> WHAT IS NEEDED: If a line in the entries below includes "stop", pick it out and copy it.

> Records excerpted from a collection:
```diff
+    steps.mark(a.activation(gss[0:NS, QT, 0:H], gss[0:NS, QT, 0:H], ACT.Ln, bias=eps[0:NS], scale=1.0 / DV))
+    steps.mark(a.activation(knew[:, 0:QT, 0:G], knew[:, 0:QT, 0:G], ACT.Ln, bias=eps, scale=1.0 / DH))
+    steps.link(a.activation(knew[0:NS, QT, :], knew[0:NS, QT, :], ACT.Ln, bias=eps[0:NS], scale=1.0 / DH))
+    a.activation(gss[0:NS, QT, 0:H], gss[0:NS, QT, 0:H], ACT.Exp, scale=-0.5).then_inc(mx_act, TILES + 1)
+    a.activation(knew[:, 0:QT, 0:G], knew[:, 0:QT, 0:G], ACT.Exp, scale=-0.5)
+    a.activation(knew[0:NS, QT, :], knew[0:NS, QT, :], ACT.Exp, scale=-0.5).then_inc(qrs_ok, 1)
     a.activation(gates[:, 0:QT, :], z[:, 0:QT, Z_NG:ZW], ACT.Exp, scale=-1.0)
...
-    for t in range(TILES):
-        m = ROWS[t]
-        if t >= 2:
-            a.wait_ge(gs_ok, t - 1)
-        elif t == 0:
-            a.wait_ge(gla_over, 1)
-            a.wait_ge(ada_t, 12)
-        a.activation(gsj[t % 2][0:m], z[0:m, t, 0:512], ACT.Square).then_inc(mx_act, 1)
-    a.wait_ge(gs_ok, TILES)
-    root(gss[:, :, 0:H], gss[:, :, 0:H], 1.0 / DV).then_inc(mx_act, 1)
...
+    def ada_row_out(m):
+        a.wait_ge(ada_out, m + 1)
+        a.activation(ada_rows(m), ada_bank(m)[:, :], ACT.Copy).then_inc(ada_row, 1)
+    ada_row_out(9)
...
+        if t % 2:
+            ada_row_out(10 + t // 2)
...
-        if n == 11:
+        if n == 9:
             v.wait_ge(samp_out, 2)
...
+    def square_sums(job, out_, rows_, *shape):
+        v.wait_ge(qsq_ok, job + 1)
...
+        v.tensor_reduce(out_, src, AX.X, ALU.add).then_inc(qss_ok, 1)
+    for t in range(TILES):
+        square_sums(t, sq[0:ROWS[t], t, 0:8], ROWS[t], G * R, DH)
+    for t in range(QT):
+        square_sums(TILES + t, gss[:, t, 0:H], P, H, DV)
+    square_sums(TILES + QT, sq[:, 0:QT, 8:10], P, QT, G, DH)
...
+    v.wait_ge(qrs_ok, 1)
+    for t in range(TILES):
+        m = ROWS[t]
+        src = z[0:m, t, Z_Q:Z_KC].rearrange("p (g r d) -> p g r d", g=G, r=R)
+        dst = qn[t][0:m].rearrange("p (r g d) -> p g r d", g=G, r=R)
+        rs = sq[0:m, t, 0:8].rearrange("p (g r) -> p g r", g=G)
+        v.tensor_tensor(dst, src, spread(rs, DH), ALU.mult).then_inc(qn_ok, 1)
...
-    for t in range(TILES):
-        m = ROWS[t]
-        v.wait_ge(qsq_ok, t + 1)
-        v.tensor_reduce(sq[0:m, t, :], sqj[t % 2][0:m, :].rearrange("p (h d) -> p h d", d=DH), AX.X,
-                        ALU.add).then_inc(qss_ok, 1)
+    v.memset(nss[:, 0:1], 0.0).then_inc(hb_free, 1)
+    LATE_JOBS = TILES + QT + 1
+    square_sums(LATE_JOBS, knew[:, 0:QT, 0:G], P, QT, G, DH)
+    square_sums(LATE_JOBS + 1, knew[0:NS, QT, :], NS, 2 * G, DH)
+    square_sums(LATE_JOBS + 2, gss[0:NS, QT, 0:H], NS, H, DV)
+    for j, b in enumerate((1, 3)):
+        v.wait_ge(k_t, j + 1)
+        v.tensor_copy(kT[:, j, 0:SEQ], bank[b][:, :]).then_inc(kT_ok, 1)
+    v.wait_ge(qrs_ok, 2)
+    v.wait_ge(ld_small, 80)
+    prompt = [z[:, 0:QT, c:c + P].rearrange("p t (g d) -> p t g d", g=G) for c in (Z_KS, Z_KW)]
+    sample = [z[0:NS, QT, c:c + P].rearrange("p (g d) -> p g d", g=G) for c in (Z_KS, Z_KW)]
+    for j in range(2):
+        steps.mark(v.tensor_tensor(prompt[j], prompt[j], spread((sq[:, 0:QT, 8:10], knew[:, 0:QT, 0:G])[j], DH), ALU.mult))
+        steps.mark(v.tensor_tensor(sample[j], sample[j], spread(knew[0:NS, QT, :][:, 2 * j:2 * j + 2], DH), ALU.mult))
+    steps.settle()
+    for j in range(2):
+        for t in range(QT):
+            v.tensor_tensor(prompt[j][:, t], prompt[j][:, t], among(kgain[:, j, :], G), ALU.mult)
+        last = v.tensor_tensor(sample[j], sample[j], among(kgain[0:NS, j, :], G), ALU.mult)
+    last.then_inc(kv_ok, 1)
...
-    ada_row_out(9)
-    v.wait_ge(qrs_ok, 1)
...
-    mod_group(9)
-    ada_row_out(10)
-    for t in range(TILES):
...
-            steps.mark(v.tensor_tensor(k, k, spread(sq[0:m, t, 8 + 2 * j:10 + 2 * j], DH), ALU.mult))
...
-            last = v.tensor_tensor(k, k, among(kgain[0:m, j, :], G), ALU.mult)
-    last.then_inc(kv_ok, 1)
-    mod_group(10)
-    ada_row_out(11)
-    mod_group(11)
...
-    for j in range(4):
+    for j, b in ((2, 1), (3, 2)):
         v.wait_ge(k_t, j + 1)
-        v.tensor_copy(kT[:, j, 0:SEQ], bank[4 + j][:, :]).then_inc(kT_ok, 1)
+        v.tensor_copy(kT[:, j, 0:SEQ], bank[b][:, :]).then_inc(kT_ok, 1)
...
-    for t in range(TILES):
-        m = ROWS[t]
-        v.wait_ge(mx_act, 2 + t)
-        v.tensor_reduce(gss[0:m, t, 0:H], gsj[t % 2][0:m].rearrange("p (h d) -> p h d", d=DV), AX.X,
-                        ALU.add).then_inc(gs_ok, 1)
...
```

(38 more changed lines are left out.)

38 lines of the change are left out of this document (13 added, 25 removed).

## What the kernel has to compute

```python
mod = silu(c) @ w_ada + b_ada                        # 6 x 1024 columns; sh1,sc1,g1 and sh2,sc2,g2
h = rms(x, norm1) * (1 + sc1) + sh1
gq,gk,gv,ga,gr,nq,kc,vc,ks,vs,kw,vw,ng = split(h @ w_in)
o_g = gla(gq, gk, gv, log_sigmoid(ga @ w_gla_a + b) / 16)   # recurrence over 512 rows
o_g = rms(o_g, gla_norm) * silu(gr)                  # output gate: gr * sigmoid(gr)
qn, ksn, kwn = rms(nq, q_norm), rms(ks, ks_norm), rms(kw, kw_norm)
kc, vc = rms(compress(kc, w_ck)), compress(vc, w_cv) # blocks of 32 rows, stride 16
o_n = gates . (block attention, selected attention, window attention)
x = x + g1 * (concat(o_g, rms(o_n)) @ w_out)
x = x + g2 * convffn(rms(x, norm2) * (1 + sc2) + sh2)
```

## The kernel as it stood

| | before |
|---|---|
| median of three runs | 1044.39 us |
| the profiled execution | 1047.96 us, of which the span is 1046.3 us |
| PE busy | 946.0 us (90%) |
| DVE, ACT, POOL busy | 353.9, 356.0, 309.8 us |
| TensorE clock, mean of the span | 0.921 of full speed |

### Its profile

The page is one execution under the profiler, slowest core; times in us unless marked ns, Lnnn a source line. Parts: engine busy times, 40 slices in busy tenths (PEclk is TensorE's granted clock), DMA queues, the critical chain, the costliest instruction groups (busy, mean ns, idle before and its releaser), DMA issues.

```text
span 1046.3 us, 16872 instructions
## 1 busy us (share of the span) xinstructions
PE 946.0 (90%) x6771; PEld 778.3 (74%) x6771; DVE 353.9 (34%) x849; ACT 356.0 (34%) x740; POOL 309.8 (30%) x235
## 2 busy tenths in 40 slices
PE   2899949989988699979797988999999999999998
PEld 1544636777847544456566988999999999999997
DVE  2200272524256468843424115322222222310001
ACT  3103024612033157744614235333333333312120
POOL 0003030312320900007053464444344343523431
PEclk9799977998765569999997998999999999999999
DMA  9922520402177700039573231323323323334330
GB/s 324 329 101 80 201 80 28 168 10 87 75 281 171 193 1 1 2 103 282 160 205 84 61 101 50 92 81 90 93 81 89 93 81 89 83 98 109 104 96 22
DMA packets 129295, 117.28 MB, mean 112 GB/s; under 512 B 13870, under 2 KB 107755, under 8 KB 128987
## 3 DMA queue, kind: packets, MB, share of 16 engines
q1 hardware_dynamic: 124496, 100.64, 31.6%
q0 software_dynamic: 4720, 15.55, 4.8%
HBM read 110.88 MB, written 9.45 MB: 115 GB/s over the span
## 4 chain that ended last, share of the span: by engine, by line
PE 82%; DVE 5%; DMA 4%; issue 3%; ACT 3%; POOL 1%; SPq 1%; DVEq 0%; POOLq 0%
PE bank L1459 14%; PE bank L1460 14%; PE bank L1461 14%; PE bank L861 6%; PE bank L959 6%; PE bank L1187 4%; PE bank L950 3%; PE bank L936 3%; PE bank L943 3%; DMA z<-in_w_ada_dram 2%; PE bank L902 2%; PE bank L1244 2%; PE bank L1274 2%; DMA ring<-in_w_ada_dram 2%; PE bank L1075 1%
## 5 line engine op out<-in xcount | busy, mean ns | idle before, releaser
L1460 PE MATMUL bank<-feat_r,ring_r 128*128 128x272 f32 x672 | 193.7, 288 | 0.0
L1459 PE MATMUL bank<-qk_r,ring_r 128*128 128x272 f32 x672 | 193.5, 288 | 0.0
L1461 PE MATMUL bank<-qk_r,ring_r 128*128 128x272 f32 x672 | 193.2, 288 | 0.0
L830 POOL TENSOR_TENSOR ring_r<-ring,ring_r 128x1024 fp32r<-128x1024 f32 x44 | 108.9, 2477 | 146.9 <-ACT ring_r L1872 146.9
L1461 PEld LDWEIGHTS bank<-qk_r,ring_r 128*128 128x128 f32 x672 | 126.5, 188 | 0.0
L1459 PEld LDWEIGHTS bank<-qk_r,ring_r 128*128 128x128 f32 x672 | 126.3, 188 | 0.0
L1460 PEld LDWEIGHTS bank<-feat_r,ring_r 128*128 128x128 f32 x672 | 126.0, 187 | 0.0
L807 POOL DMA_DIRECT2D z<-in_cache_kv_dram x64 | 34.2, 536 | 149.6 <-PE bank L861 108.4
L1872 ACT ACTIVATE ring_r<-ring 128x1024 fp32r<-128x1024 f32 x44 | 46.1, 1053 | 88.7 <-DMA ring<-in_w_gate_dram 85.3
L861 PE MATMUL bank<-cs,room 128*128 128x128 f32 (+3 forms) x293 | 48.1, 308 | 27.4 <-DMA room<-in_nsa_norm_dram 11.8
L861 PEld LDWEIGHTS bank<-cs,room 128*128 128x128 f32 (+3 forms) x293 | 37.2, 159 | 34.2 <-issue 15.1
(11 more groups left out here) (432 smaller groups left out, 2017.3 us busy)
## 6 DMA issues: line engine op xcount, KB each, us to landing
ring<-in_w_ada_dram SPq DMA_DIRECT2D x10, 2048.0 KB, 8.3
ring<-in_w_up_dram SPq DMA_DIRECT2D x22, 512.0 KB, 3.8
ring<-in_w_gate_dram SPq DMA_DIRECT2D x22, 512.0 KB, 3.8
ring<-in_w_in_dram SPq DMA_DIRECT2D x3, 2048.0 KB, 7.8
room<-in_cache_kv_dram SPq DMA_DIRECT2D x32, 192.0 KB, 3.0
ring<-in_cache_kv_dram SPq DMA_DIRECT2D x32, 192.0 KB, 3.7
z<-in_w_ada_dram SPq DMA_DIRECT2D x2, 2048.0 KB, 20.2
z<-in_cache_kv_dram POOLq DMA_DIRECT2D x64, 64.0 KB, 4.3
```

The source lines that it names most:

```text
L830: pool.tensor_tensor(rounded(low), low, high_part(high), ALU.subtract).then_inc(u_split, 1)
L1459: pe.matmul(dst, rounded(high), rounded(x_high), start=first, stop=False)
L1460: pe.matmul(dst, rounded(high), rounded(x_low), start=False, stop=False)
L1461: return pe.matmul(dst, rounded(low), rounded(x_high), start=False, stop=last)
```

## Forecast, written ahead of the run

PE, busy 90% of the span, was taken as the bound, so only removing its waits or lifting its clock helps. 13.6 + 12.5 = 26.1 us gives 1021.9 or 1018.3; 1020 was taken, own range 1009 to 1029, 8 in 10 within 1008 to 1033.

> ANSWER BOX:
L1459: pe.matmul(dst, rounded(high), rounded(x_high), start=first, stop=False)
L1460: pe.matmul(dst, rounded(high), rounded(x_low), start=False, stop=False)
L1461: return pe.matmul(dst, rounded(low), rounded(x_high), start=False, stop=last)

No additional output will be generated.